Your goal
Once the line with "- e8: Changed" is found in the entries below, repeat it and each following line exactly, up to and including the line with "### Why the". Add no other lines.
──────── Source information ────────
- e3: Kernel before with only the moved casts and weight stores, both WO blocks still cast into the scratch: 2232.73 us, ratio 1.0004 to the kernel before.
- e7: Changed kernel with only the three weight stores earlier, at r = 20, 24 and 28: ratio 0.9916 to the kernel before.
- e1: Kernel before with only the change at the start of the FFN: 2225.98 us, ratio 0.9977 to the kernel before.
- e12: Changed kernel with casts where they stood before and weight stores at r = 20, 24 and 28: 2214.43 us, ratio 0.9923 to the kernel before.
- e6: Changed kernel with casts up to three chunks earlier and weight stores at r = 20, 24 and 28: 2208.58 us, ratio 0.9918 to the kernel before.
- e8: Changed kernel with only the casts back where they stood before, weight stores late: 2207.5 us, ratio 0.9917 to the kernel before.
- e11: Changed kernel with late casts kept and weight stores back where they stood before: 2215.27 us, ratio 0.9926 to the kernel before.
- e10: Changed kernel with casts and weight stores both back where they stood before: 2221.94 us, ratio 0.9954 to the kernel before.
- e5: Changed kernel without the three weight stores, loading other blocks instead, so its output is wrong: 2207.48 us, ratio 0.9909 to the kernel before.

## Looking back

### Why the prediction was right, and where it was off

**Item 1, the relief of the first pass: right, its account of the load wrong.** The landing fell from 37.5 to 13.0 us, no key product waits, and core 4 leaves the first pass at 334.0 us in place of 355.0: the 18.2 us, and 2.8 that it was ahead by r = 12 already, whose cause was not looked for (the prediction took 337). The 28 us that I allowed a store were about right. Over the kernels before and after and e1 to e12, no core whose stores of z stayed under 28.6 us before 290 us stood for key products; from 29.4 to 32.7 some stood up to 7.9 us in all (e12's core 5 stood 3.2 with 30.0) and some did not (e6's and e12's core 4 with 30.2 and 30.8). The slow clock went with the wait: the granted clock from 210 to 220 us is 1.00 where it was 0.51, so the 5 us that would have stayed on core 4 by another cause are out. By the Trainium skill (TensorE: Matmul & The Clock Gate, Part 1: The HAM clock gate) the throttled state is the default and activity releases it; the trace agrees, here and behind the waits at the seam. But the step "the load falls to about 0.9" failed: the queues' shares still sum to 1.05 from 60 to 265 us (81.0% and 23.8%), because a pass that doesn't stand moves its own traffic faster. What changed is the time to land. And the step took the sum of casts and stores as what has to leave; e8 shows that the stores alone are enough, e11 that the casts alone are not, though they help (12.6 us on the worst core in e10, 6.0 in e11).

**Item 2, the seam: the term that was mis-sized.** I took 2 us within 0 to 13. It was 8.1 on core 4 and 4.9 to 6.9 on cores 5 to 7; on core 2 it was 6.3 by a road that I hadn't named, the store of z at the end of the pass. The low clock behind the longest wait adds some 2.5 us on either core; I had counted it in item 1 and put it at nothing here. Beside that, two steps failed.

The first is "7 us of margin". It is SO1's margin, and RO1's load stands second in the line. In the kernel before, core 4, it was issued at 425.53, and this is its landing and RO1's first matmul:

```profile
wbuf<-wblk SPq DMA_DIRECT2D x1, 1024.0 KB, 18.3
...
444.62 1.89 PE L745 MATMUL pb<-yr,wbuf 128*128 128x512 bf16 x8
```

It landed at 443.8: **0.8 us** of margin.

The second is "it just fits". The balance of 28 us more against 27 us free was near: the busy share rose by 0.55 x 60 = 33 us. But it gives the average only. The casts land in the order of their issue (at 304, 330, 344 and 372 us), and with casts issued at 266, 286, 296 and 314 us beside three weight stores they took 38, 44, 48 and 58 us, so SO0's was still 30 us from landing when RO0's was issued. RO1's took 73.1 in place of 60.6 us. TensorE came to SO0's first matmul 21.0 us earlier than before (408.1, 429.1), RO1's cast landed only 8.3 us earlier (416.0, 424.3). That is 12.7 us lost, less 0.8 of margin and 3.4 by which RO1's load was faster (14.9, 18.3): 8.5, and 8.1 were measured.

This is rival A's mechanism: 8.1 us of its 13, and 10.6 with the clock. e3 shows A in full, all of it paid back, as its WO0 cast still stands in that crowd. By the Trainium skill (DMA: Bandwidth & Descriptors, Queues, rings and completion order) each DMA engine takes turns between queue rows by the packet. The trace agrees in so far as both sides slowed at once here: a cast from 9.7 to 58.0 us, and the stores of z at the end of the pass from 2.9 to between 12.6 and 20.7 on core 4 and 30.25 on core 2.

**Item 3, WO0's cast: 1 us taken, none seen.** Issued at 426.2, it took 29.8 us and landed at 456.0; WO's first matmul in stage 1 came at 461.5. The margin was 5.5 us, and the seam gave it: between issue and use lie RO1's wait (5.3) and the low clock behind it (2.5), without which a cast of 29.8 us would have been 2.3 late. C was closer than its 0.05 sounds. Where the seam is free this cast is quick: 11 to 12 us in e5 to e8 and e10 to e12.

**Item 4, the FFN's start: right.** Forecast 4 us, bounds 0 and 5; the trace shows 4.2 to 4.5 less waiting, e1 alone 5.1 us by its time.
────────
Exercise solution
- e8: Changed kernel with only the casts back where they stood before, weight stores late: 2207.5 us, ratio 0.9917 to the kernel before.
- e11: Changed kernel with late casts kept and weight stores back where they stood before: 2215.27 us, ratio 0.9926 to the kernel before.
- e10: Changed kernel with casts and weight stores both back where they stood before: 2221.94 us, ratio 0.9954 to the kernel before.
- e5: Changed kernel without the three weight stores, loading other blocks instead, so its output is wrong: 2207.48 us, ratio 0.9909 to the kernel before.

## Looking back

### Why the prediction was right, and where it was off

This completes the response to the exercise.